§ Problem description
Determine how many lines in the records include "chain". Write the number and nothing more.

#### Supplied material ####

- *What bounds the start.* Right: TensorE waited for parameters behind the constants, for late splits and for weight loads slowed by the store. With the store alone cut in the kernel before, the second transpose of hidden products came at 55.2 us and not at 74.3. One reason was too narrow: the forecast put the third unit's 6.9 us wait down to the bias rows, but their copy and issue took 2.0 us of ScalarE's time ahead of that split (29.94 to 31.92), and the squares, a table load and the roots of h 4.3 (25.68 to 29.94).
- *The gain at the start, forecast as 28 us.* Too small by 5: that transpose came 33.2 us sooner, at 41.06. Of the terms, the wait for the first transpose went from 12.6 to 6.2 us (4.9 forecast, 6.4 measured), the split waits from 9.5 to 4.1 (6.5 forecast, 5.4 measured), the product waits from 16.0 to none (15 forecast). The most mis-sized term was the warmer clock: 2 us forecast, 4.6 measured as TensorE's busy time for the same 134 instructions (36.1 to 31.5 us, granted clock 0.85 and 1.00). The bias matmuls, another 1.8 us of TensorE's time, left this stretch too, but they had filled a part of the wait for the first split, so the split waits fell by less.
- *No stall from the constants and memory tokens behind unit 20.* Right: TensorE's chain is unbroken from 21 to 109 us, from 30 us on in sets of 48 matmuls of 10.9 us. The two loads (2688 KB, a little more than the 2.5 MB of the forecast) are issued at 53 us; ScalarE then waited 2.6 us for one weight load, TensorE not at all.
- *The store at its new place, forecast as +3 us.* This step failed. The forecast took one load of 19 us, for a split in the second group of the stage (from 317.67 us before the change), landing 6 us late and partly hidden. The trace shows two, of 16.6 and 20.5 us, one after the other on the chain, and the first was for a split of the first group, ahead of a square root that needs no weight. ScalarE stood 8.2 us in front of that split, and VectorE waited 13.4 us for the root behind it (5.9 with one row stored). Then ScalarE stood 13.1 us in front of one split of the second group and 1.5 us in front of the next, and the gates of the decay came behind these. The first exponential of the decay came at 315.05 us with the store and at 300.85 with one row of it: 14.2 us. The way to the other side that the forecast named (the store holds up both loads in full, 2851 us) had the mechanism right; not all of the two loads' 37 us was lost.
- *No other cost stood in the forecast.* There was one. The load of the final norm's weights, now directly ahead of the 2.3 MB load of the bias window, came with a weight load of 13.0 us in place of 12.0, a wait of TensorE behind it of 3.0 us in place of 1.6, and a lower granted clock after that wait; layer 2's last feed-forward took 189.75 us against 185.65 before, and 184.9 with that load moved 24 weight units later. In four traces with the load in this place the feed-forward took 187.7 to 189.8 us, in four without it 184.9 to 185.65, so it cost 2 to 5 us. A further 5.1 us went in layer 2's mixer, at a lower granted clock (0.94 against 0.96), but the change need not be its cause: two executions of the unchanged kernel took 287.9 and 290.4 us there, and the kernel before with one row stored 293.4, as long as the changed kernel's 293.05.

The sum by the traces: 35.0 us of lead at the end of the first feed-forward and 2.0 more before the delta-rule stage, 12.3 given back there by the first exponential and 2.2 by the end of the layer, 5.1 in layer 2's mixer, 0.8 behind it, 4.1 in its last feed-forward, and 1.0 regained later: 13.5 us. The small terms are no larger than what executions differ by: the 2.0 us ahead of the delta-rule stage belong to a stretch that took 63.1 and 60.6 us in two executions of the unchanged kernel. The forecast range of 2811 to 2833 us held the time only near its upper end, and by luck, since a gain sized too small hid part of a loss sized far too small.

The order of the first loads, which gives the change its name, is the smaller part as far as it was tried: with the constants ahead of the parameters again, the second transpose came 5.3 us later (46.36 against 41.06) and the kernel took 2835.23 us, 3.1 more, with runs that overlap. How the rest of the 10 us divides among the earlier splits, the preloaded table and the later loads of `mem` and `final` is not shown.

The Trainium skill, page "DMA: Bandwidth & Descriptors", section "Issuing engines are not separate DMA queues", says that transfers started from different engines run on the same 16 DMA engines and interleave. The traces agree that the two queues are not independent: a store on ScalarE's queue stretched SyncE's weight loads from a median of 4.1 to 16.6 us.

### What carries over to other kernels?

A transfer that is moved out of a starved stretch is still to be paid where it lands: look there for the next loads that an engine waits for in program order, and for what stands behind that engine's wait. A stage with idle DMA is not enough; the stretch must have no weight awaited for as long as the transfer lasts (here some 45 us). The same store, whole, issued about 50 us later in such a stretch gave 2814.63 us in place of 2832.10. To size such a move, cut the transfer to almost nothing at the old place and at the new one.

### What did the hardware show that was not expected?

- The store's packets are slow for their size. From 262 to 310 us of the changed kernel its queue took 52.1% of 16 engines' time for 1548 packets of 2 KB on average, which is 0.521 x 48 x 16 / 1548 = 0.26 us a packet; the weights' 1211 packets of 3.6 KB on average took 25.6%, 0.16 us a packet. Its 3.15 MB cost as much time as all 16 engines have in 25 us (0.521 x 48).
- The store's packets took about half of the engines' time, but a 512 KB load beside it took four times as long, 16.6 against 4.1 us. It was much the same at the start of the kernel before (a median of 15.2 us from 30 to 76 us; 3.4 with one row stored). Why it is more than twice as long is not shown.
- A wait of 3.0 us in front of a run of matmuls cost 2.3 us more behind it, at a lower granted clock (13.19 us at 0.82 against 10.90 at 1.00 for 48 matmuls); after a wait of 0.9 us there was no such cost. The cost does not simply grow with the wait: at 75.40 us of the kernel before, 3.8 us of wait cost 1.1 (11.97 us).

####
#### Supplied material ####

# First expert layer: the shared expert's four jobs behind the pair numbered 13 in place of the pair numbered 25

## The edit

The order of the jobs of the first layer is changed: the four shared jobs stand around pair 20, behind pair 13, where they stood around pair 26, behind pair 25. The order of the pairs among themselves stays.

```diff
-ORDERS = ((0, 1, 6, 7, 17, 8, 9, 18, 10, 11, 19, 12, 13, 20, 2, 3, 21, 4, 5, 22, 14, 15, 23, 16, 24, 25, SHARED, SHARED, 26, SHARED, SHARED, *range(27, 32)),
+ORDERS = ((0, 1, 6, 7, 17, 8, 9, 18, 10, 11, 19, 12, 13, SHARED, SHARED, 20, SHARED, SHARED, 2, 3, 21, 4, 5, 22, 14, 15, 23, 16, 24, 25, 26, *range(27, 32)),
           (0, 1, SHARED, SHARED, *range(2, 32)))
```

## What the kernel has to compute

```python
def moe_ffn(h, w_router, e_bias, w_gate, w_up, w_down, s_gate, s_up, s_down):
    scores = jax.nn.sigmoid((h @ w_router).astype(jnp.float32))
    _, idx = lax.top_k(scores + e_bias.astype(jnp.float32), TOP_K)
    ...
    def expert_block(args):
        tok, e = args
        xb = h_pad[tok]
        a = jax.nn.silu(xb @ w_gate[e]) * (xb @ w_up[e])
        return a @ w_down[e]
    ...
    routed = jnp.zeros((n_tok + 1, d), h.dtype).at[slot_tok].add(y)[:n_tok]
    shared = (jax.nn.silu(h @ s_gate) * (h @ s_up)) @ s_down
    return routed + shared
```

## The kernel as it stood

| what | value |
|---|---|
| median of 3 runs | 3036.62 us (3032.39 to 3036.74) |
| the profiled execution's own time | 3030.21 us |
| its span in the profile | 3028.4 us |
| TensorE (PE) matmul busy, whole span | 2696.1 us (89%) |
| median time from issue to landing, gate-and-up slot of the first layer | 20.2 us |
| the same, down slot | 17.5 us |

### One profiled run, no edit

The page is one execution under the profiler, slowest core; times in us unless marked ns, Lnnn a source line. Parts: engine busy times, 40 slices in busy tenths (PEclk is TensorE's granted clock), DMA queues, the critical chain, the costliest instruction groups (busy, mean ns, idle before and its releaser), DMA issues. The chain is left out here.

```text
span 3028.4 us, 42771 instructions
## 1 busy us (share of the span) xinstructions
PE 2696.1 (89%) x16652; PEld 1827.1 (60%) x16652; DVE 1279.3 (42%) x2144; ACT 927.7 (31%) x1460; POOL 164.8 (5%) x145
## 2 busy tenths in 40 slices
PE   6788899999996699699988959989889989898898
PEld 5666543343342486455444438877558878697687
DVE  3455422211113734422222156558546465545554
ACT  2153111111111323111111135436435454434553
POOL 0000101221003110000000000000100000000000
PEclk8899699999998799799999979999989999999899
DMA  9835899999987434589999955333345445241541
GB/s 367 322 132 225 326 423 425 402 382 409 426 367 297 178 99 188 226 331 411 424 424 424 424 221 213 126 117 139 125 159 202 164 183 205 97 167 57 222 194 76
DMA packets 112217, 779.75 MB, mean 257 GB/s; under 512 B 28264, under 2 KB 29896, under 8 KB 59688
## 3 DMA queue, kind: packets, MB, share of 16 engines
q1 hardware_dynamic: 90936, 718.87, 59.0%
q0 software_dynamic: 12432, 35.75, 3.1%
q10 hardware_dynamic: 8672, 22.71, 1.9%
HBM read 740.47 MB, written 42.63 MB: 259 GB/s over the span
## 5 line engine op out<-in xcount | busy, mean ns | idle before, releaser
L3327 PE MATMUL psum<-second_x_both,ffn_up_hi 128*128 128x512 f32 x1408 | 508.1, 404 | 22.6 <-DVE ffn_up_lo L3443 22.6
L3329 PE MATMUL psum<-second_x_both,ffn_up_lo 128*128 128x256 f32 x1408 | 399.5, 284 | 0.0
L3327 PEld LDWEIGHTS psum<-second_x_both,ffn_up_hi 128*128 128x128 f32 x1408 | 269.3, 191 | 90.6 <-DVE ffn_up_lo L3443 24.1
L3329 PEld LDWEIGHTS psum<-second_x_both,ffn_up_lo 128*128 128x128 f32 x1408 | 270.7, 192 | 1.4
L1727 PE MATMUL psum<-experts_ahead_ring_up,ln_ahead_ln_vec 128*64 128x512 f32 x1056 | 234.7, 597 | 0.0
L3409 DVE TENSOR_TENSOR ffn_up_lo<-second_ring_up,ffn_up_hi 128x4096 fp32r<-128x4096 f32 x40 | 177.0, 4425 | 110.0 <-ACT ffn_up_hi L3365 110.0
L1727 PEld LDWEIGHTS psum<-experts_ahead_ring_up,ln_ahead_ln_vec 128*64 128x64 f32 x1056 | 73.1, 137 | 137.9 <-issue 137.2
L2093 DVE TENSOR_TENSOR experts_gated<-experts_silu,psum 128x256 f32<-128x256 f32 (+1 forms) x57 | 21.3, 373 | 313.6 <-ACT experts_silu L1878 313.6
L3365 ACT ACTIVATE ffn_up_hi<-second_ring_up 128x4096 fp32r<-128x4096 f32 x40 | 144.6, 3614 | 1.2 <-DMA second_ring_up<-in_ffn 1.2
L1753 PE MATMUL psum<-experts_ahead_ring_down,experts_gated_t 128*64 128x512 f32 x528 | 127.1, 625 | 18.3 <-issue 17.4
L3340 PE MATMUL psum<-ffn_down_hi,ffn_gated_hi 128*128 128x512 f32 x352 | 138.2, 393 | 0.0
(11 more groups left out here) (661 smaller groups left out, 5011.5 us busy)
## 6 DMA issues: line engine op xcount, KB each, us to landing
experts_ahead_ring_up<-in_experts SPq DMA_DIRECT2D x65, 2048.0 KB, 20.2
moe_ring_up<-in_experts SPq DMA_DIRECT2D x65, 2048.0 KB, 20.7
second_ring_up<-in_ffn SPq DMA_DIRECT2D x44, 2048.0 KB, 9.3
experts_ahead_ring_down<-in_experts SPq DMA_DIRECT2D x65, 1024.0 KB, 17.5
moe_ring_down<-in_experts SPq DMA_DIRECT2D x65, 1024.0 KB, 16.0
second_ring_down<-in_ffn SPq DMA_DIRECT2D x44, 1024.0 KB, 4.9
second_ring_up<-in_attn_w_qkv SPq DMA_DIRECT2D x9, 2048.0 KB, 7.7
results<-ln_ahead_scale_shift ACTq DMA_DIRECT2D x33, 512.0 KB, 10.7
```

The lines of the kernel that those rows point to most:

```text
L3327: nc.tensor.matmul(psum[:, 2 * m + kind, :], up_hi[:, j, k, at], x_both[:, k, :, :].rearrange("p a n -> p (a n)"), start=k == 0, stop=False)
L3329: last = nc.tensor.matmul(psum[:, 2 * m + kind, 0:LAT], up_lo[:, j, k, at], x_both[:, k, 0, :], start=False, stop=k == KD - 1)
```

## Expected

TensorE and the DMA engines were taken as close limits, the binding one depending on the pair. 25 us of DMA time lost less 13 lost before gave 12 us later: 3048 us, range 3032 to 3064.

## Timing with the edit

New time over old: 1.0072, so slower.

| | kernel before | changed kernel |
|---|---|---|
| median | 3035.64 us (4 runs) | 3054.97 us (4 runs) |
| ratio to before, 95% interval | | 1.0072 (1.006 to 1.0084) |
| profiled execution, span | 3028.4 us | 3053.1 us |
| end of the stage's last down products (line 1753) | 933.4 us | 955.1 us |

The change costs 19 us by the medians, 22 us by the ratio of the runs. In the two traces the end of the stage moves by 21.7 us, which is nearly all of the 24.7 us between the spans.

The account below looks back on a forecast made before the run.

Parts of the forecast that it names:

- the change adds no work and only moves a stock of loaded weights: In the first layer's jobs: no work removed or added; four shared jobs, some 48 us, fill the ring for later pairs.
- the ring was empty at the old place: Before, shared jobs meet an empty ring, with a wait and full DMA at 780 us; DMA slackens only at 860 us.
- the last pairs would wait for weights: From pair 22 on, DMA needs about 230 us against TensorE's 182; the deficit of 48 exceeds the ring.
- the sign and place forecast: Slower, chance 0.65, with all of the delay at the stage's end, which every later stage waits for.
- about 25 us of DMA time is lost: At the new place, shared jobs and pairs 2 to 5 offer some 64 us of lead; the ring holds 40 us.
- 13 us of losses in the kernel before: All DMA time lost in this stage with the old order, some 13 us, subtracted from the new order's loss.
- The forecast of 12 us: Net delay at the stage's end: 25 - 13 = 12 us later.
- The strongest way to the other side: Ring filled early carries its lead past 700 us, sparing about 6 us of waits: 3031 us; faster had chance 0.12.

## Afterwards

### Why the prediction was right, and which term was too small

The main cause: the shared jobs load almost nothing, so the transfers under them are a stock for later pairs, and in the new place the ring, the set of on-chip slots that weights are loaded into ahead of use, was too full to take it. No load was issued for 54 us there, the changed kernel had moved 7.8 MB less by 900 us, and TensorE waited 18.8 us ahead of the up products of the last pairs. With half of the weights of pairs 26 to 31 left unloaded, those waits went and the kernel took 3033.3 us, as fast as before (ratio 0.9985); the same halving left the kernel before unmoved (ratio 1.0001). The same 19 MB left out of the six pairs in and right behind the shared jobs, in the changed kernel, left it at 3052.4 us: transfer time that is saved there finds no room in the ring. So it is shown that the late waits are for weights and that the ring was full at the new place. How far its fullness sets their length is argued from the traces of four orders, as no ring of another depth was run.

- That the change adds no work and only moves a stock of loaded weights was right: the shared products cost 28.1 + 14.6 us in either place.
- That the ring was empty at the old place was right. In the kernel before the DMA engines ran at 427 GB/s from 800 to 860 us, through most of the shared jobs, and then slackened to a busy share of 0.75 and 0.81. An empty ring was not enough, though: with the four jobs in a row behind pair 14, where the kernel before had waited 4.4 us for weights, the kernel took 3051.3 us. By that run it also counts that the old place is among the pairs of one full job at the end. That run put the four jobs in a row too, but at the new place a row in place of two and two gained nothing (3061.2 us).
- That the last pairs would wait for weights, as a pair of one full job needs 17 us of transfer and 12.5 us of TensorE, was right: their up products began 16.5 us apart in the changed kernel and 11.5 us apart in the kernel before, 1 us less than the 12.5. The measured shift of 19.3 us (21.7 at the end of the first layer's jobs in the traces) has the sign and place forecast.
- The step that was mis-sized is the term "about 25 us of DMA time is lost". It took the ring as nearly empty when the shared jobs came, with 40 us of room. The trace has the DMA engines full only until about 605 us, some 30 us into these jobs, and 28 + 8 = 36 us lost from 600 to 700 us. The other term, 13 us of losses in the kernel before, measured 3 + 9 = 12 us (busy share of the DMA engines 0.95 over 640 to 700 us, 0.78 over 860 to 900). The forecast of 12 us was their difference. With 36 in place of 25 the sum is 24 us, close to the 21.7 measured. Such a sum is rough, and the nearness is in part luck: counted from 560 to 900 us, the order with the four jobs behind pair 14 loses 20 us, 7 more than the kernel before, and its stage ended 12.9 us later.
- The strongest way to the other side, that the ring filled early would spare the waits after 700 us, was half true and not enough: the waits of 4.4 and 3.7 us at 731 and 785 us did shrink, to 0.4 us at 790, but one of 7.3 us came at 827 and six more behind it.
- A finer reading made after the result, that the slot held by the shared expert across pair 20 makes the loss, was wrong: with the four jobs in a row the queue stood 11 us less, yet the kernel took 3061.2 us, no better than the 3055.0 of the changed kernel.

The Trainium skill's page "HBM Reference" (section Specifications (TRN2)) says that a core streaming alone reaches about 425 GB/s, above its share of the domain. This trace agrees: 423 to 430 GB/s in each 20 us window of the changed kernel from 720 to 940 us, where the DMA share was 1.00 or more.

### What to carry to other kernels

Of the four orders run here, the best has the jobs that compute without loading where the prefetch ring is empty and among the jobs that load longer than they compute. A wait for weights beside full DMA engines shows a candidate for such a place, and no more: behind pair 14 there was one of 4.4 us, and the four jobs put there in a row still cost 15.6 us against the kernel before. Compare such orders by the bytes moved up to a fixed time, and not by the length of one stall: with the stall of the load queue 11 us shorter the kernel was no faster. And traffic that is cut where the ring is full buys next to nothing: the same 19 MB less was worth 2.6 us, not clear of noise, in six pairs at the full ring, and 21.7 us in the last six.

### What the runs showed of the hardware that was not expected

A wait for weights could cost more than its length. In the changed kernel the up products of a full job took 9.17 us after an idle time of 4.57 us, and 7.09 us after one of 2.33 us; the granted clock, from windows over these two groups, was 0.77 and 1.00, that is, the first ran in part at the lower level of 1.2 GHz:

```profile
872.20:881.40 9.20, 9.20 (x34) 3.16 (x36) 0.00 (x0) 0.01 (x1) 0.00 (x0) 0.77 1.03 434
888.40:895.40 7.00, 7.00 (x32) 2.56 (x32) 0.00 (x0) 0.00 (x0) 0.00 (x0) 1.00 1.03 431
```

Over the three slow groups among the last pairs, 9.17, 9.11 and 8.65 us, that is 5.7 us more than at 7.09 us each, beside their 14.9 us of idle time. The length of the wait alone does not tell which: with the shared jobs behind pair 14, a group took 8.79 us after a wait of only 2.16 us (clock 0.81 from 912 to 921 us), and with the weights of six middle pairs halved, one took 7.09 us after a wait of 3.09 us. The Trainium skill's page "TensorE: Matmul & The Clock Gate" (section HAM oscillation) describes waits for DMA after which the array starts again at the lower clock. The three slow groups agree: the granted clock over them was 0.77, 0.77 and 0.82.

####

§ Output below
3